* Directions: A single number is expected: the count of lines in the entries below that contain "confirms".

----------------

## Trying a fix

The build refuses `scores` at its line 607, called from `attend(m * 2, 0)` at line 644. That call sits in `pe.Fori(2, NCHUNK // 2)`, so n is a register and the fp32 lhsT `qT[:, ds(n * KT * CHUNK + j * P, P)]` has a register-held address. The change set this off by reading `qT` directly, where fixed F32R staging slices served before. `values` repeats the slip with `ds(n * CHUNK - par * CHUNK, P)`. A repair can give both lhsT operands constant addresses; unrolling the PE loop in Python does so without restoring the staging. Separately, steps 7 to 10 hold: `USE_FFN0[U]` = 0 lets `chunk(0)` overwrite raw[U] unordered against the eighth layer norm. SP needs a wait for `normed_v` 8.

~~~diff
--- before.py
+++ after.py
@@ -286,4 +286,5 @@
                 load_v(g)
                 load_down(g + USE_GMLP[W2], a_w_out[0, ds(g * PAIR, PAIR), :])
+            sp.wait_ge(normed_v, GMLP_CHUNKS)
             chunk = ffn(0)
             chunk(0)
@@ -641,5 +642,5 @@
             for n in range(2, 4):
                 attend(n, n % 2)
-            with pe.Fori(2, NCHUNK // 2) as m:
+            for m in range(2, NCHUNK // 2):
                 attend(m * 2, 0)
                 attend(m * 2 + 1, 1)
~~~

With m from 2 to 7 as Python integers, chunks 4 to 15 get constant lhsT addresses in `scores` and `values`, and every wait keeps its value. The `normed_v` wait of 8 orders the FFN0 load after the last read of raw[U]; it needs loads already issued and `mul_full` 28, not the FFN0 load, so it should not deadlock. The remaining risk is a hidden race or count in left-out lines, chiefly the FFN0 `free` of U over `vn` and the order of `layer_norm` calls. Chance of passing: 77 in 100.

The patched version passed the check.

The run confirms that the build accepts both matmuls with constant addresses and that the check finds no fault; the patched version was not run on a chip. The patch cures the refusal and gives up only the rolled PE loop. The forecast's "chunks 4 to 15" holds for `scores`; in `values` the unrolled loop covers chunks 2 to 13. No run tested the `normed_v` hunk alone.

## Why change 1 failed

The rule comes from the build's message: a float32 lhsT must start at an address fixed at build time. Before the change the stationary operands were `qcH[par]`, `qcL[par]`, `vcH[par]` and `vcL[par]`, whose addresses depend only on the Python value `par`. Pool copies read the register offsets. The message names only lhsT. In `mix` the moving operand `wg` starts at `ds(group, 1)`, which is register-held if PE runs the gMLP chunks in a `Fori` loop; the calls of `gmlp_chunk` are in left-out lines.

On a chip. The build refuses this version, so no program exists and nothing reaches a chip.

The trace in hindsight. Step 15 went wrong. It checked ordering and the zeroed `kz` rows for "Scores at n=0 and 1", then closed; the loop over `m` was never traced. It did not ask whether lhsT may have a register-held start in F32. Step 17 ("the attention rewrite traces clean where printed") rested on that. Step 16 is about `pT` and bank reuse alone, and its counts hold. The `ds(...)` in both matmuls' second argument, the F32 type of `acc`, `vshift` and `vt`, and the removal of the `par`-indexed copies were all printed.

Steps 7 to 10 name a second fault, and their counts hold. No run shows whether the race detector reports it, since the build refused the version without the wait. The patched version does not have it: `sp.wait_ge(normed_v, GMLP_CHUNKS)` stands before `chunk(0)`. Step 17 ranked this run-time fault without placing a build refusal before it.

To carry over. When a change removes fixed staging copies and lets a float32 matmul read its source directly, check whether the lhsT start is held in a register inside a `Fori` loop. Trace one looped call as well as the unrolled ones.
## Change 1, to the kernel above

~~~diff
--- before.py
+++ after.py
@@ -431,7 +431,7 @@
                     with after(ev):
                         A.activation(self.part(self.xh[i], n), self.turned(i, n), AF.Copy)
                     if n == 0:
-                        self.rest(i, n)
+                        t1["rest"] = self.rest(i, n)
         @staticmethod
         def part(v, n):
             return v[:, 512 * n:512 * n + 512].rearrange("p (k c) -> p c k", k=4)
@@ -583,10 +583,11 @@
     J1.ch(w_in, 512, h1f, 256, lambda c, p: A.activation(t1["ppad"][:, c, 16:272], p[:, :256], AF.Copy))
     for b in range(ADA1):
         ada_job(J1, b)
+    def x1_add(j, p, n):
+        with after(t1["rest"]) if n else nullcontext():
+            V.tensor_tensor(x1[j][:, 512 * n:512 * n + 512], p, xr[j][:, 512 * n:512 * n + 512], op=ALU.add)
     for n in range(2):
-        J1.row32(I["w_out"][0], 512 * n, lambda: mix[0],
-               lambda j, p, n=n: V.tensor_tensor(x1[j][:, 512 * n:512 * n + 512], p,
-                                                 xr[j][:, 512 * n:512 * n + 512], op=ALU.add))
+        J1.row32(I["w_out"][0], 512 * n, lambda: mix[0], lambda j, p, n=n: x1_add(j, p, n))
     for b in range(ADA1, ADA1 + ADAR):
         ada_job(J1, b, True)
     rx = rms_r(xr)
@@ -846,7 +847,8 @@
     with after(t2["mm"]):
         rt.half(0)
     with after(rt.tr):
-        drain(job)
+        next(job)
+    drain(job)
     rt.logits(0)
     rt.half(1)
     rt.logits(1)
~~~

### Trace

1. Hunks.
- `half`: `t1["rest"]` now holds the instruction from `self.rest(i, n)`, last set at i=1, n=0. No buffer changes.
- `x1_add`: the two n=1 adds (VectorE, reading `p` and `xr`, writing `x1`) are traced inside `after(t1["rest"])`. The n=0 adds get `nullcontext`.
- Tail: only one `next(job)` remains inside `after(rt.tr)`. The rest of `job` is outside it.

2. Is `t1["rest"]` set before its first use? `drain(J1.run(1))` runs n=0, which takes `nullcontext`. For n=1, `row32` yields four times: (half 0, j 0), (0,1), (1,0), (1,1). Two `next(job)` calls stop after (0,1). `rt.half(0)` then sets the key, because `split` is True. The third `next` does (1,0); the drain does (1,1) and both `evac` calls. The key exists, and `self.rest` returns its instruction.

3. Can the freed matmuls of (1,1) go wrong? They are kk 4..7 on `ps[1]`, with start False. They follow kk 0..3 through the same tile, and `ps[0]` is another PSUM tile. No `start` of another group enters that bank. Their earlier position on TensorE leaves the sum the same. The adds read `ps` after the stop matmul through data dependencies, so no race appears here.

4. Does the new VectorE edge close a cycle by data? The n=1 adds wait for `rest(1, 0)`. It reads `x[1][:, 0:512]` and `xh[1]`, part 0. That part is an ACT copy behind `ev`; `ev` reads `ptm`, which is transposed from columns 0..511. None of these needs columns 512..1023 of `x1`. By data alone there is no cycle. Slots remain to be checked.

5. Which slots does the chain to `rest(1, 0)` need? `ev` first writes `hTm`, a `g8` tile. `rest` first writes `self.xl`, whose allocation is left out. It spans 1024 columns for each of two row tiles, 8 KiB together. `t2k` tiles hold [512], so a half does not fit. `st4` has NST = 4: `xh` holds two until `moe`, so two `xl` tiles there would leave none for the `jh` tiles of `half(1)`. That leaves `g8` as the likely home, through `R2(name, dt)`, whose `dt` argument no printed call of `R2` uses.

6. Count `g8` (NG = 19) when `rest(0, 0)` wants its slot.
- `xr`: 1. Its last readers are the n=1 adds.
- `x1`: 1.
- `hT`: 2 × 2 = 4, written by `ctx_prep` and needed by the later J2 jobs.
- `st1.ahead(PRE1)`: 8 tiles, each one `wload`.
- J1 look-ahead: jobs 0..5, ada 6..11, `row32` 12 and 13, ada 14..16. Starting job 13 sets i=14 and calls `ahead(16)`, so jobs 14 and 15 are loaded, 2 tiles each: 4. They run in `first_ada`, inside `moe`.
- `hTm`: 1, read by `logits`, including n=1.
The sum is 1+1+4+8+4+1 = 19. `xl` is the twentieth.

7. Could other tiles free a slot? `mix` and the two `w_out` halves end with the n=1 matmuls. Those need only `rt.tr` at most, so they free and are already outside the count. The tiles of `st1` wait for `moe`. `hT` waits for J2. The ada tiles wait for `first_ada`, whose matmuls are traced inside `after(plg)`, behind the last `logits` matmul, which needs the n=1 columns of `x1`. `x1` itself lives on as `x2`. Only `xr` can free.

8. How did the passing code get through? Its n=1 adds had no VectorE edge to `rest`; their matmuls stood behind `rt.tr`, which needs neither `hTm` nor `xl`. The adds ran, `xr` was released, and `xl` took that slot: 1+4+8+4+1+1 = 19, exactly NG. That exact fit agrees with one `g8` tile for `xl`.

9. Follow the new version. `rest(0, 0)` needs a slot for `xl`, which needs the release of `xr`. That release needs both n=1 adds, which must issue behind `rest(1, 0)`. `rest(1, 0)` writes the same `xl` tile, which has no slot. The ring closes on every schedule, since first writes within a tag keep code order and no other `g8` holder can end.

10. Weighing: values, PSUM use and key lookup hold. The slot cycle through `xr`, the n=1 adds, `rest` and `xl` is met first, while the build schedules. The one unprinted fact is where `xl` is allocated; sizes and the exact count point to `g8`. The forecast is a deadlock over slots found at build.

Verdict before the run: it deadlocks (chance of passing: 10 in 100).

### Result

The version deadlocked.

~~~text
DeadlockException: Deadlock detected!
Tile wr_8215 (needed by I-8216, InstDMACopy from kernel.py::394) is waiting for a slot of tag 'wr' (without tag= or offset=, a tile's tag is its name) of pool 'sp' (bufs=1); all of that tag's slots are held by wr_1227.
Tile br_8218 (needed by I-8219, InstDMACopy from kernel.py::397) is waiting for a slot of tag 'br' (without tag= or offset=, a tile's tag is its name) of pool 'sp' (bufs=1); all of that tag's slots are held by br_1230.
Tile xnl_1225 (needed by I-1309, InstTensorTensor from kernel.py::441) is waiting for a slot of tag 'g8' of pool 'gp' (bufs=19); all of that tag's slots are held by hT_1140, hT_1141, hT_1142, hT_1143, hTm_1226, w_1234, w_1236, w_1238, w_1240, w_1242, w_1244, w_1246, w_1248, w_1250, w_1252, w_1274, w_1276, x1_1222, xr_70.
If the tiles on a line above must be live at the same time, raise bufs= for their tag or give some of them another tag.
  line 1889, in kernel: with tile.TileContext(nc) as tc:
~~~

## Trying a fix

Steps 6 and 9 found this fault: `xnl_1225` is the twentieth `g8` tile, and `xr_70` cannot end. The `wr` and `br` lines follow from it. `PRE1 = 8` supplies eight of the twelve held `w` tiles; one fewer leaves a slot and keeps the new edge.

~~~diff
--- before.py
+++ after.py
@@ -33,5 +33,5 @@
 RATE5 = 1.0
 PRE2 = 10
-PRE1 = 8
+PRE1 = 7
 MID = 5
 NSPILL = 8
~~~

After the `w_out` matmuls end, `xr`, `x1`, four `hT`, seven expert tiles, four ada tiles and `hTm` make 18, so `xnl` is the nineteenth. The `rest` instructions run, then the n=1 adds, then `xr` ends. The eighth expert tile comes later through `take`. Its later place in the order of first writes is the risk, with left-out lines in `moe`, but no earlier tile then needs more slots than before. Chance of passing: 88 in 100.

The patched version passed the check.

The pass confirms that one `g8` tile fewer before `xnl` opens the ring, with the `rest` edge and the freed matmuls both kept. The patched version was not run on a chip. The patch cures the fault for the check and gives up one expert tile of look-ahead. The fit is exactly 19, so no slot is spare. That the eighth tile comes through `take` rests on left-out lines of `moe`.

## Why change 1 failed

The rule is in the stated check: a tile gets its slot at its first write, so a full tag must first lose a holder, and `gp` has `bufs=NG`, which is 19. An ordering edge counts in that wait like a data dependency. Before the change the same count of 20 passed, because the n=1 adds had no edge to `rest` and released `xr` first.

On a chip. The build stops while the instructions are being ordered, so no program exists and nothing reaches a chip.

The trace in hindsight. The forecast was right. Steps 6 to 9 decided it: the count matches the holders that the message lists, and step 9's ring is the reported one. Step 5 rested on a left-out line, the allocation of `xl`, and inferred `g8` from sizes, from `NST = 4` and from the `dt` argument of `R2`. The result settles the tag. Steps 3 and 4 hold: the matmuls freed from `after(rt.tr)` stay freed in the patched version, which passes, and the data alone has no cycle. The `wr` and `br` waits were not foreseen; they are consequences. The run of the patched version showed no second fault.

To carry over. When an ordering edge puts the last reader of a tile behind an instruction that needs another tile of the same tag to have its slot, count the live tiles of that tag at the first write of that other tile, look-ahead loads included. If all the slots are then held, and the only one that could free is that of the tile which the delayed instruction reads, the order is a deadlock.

----------------

* Response to this task: 2